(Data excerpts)
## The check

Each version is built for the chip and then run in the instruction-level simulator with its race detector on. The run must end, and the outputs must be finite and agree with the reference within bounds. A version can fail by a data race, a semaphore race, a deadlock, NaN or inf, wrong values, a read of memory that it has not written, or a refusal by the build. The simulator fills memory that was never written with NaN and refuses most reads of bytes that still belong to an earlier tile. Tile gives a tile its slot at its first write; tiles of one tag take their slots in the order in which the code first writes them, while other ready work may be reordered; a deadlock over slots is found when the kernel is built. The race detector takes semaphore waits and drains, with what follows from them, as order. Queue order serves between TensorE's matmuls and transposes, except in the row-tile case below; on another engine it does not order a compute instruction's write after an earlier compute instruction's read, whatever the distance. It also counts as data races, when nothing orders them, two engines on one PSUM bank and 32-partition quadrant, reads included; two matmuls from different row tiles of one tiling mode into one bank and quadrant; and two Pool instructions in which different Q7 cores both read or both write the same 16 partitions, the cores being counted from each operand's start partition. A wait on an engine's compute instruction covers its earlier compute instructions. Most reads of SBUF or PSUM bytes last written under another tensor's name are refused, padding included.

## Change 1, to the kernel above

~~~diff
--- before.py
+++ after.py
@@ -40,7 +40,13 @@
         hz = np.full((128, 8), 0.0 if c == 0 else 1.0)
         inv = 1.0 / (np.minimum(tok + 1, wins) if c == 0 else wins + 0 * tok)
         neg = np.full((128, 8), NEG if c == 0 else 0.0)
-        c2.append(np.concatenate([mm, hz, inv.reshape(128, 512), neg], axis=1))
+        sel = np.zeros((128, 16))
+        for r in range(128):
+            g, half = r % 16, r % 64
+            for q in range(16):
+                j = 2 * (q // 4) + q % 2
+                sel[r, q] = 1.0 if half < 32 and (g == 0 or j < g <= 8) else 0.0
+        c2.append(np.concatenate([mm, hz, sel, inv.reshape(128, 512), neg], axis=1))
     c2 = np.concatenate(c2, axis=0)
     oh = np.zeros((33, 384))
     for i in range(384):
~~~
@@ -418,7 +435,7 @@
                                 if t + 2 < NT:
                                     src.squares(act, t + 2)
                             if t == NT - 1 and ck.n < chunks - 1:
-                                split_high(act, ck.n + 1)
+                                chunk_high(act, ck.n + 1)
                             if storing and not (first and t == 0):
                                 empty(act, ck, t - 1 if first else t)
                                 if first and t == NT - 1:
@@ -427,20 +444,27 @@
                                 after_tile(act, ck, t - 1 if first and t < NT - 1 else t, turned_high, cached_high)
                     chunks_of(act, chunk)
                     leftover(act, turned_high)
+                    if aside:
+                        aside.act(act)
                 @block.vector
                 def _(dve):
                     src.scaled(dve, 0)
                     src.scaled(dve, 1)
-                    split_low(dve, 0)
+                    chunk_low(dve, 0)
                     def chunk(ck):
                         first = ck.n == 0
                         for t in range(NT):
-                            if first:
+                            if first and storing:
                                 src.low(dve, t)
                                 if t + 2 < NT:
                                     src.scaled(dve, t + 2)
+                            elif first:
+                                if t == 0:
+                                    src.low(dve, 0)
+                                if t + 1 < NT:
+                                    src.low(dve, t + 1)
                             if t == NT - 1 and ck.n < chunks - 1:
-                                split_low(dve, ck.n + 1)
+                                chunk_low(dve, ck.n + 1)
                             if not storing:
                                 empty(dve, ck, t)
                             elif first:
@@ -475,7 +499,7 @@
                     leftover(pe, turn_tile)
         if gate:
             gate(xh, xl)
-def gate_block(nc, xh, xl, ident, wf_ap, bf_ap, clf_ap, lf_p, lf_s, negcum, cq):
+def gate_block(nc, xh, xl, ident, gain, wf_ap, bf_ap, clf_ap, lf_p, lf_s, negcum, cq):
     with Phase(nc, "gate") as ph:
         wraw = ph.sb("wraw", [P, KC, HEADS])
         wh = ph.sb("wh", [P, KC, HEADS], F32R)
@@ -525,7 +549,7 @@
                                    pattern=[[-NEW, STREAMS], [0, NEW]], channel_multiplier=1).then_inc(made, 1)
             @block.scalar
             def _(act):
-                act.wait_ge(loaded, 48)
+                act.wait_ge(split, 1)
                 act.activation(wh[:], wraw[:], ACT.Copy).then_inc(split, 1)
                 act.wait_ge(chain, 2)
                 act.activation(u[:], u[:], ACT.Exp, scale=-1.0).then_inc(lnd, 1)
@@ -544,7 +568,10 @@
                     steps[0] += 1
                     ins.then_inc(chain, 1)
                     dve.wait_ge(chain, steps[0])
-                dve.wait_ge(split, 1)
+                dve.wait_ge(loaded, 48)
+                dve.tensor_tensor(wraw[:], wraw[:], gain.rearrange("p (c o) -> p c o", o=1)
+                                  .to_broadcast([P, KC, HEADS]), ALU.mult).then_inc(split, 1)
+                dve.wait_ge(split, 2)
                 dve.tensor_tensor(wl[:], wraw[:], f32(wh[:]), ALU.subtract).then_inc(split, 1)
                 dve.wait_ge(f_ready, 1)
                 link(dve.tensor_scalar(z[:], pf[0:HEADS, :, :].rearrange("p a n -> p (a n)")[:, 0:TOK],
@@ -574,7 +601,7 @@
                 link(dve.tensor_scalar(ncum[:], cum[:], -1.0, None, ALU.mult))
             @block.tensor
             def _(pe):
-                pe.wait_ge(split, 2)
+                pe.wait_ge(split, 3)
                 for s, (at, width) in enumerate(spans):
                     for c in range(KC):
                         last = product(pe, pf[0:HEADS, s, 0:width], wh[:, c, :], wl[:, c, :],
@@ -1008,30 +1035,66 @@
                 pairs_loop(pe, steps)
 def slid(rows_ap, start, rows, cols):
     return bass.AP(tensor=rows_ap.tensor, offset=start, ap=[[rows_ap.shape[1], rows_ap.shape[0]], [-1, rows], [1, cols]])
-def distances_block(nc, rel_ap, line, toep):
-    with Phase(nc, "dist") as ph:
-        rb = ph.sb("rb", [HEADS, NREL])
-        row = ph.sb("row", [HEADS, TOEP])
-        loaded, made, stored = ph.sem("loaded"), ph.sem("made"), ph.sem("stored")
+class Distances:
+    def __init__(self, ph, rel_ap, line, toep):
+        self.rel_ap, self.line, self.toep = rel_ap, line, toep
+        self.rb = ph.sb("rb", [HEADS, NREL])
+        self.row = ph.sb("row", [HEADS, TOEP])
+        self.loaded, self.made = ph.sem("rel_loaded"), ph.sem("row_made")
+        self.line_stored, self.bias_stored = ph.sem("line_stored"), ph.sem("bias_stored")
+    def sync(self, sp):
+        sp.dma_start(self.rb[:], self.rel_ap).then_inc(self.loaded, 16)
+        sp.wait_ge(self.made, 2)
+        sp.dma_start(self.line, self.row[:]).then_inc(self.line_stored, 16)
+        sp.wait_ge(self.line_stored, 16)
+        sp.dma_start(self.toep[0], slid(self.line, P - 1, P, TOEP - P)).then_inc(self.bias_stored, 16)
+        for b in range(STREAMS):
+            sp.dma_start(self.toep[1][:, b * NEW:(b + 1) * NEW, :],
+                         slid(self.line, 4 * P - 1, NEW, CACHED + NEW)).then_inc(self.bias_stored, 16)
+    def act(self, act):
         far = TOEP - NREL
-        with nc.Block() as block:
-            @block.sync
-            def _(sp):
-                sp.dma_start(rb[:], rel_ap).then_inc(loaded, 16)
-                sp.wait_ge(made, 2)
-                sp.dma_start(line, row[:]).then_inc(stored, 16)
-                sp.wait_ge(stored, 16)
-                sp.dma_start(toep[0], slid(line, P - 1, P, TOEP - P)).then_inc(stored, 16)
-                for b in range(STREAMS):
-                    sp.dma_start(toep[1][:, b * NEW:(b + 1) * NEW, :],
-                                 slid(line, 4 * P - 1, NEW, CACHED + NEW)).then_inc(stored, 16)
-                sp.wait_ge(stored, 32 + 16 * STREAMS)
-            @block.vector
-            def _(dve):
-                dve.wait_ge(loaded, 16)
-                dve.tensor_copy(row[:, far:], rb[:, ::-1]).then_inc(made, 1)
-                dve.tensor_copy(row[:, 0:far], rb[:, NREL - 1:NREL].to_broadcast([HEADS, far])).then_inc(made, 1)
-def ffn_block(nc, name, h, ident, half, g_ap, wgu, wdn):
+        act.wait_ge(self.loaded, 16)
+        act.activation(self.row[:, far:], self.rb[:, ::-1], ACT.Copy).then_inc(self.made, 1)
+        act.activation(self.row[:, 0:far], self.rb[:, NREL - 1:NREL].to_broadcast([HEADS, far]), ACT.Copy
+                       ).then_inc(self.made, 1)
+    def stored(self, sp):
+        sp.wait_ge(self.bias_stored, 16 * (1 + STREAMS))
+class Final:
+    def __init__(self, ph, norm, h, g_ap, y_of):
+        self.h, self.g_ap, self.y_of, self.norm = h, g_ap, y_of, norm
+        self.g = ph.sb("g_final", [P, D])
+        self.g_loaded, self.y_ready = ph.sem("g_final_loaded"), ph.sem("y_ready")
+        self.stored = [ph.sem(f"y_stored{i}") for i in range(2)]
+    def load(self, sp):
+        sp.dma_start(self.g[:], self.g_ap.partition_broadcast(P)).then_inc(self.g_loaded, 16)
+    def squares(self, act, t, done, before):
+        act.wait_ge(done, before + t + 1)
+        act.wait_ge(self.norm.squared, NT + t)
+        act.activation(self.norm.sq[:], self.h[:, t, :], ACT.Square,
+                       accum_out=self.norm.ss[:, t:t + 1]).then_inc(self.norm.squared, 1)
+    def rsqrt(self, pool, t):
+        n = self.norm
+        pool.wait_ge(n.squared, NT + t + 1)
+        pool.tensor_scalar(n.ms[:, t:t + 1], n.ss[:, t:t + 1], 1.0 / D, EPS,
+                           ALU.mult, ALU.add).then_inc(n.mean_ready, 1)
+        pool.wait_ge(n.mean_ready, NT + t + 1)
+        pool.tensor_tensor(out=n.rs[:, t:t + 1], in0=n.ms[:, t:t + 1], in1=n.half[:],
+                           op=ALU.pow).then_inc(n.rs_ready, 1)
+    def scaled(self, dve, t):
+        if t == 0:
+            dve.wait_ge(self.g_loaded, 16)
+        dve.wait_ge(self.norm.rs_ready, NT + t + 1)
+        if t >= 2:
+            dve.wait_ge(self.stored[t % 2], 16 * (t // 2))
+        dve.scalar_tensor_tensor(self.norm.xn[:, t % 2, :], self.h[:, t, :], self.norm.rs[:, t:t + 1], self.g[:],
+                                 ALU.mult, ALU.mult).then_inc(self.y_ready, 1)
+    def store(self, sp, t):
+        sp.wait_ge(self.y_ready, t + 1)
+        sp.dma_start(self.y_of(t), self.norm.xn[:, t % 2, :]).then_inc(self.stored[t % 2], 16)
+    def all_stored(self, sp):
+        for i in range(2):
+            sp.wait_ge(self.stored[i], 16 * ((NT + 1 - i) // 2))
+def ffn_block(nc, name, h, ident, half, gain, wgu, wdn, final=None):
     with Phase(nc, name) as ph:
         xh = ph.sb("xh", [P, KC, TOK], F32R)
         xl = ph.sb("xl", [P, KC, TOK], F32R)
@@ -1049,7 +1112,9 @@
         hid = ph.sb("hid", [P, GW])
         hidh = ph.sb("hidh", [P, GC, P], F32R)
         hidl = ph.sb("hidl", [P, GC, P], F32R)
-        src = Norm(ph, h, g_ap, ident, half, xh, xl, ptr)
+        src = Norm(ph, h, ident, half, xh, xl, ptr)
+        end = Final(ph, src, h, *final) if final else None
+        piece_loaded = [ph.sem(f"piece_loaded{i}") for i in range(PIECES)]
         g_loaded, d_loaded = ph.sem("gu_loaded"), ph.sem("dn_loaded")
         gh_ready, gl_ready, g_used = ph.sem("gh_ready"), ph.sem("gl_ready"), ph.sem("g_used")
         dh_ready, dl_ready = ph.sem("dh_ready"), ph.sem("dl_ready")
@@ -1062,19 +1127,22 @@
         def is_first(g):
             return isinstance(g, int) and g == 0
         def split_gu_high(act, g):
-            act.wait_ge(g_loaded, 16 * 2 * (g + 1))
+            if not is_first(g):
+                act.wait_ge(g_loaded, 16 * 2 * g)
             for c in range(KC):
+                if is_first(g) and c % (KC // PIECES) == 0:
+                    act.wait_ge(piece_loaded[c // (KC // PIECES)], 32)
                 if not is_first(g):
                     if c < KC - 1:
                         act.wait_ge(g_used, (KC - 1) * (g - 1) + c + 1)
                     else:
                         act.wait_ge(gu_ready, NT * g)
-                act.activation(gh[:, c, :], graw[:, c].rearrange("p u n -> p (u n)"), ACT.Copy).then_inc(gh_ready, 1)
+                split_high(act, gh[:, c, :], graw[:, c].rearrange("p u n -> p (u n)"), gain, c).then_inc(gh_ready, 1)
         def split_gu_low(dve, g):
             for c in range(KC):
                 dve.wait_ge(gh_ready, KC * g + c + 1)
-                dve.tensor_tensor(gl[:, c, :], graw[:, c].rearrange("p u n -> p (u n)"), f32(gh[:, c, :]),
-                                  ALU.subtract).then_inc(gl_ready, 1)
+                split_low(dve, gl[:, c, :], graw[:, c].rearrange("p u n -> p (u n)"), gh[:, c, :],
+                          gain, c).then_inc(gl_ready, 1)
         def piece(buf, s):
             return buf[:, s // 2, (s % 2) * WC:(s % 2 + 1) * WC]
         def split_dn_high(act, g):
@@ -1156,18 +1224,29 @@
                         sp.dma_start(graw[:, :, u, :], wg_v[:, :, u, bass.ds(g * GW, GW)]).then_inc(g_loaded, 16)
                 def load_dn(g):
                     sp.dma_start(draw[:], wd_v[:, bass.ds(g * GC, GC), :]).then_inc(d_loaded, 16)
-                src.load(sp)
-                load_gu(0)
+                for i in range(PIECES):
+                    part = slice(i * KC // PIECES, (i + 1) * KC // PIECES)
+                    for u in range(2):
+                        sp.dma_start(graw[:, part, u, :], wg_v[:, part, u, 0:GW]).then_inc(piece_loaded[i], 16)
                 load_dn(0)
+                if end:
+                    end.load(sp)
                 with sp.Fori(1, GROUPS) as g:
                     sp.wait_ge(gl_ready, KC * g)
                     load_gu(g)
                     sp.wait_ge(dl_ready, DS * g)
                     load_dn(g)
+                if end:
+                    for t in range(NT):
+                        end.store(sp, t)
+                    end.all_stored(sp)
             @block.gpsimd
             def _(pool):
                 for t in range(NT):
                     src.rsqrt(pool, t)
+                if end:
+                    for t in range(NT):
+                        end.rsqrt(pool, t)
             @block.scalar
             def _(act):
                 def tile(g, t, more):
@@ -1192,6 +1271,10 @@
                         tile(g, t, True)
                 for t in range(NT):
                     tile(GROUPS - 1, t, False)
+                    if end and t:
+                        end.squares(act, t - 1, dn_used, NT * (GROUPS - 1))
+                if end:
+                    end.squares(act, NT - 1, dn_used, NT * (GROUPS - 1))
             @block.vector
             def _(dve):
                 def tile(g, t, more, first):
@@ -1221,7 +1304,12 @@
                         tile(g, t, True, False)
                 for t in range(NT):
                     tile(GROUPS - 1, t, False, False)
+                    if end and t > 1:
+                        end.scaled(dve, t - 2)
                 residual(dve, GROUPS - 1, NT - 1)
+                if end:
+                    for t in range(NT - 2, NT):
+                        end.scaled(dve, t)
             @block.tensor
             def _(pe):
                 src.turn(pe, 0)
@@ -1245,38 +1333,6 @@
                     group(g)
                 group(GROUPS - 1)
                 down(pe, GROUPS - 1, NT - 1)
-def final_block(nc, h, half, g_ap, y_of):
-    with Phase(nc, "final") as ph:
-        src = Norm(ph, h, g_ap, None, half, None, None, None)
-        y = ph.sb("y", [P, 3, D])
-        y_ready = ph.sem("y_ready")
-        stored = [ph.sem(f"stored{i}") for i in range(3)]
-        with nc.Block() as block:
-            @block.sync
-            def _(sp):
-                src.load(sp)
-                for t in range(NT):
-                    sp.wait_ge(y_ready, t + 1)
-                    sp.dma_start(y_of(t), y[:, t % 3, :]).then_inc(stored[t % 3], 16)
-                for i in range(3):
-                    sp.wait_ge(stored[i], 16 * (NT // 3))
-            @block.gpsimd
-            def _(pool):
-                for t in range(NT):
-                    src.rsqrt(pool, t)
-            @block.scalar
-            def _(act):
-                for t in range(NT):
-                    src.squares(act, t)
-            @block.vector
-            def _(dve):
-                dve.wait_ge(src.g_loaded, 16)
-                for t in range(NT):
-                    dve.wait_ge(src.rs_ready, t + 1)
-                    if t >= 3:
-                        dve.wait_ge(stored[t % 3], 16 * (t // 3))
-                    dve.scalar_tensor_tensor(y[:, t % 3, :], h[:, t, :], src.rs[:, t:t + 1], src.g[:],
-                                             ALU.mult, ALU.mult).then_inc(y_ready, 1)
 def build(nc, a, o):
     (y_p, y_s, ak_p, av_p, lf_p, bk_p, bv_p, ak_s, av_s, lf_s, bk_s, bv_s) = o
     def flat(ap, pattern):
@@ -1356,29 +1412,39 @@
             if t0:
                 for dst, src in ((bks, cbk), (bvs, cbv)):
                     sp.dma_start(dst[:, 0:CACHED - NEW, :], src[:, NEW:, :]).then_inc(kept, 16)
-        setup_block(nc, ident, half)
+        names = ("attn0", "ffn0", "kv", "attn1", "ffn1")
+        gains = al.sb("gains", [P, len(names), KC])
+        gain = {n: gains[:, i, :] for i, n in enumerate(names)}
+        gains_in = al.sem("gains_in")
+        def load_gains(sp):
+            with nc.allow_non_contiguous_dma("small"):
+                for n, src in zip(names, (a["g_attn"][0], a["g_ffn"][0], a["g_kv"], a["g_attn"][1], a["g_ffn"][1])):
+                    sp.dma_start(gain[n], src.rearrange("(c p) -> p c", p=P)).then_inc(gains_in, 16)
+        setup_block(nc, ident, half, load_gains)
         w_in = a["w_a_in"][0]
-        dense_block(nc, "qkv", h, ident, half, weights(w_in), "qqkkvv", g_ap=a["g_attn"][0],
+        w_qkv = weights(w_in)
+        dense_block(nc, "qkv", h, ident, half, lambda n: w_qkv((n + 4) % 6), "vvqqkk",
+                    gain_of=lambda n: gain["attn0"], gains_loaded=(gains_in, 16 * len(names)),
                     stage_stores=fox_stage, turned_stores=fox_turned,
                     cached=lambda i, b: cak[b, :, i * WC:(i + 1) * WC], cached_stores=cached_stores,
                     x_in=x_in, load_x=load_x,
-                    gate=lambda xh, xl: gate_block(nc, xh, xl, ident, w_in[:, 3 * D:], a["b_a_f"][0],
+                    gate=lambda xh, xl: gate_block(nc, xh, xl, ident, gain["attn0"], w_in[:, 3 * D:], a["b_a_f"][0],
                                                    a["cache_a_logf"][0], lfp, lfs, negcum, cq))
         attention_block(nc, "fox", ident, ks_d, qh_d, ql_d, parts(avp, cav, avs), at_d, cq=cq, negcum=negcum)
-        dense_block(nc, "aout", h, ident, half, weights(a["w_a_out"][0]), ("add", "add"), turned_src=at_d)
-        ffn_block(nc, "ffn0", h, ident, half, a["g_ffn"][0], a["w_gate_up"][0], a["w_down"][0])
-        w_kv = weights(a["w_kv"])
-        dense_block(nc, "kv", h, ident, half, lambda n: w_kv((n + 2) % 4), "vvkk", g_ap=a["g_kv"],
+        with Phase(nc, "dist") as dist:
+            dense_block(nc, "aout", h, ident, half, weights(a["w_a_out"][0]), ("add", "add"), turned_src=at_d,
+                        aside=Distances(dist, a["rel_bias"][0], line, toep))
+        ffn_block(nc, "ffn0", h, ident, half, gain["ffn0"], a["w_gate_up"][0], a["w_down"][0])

▶ Exercise: Work out how many lines in the entries hold the string "rsqrt". Your answer should consist solely of that number.

▶ Answer section: 4